_YOUR INSTRUCTIONS_
Below are the entries; return every line among them that holds the word "base".

_INPUT DATA_
_ _ _

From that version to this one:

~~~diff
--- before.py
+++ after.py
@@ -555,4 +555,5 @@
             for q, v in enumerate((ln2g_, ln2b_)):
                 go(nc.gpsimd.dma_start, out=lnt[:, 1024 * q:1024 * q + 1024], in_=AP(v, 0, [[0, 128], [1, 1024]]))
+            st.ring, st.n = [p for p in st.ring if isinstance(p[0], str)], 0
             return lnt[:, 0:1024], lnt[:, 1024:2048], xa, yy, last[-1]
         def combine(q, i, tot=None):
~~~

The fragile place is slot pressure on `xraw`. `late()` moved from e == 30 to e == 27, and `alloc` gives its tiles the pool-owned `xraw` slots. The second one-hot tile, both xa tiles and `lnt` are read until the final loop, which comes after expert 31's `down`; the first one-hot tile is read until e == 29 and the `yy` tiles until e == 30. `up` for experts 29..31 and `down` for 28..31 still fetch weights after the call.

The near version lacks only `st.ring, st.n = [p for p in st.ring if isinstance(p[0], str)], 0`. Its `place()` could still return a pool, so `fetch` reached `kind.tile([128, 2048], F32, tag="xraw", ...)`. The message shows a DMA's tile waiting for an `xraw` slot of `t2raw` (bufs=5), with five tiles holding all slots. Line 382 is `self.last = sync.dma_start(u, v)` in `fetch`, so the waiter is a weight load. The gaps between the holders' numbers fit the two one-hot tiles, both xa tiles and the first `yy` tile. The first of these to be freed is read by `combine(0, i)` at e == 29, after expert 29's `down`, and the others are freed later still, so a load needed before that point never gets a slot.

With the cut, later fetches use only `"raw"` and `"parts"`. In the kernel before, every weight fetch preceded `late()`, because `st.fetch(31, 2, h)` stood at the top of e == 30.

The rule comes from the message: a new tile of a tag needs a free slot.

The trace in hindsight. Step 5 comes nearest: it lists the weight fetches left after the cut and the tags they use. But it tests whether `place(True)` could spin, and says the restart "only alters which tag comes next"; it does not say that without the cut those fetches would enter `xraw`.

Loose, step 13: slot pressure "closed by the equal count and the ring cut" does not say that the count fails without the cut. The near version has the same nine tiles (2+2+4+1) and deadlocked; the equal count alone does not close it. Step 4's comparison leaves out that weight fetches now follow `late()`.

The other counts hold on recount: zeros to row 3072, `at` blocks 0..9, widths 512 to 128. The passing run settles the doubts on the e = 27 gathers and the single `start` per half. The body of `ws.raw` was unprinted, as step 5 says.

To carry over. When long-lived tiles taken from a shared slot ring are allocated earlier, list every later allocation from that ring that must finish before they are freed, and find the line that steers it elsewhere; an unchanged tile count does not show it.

_ _ _

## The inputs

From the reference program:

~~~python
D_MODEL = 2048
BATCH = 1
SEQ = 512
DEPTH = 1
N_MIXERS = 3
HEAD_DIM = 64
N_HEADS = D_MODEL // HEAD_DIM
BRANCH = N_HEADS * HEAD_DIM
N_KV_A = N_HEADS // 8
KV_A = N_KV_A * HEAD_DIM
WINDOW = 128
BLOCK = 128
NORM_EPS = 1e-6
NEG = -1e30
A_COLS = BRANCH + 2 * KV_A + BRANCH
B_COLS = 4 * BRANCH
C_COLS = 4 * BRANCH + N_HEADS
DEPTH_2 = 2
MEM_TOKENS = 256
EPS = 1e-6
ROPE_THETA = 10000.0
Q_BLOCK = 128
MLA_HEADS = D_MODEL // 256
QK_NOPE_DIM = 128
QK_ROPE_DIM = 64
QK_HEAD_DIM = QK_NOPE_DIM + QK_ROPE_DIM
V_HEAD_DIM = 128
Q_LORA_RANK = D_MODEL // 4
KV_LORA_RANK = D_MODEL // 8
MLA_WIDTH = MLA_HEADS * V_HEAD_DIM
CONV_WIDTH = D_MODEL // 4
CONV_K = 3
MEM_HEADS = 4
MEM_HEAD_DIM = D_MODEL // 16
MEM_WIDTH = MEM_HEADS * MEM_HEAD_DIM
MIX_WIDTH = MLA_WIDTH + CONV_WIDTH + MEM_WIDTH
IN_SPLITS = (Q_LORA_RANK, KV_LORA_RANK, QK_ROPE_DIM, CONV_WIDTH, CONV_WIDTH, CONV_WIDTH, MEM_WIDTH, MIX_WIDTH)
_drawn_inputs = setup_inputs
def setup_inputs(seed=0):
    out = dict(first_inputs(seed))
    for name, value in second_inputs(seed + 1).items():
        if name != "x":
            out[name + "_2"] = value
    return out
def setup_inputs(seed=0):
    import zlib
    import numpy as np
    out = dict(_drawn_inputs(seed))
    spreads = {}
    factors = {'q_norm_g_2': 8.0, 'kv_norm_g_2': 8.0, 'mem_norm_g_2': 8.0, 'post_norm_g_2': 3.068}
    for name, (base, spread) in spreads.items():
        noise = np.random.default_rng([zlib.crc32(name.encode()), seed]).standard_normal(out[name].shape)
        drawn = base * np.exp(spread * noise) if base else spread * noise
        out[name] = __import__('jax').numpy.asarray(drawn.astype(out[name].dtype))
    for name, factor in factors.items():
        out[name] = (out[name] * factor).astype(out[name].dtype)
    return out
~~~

_ _ _

_EXERCISE SOLUTION_
    for name, (base, spread) in spreads.items():
        drawn = base * np.exp(spread * noise) if base else spread * noise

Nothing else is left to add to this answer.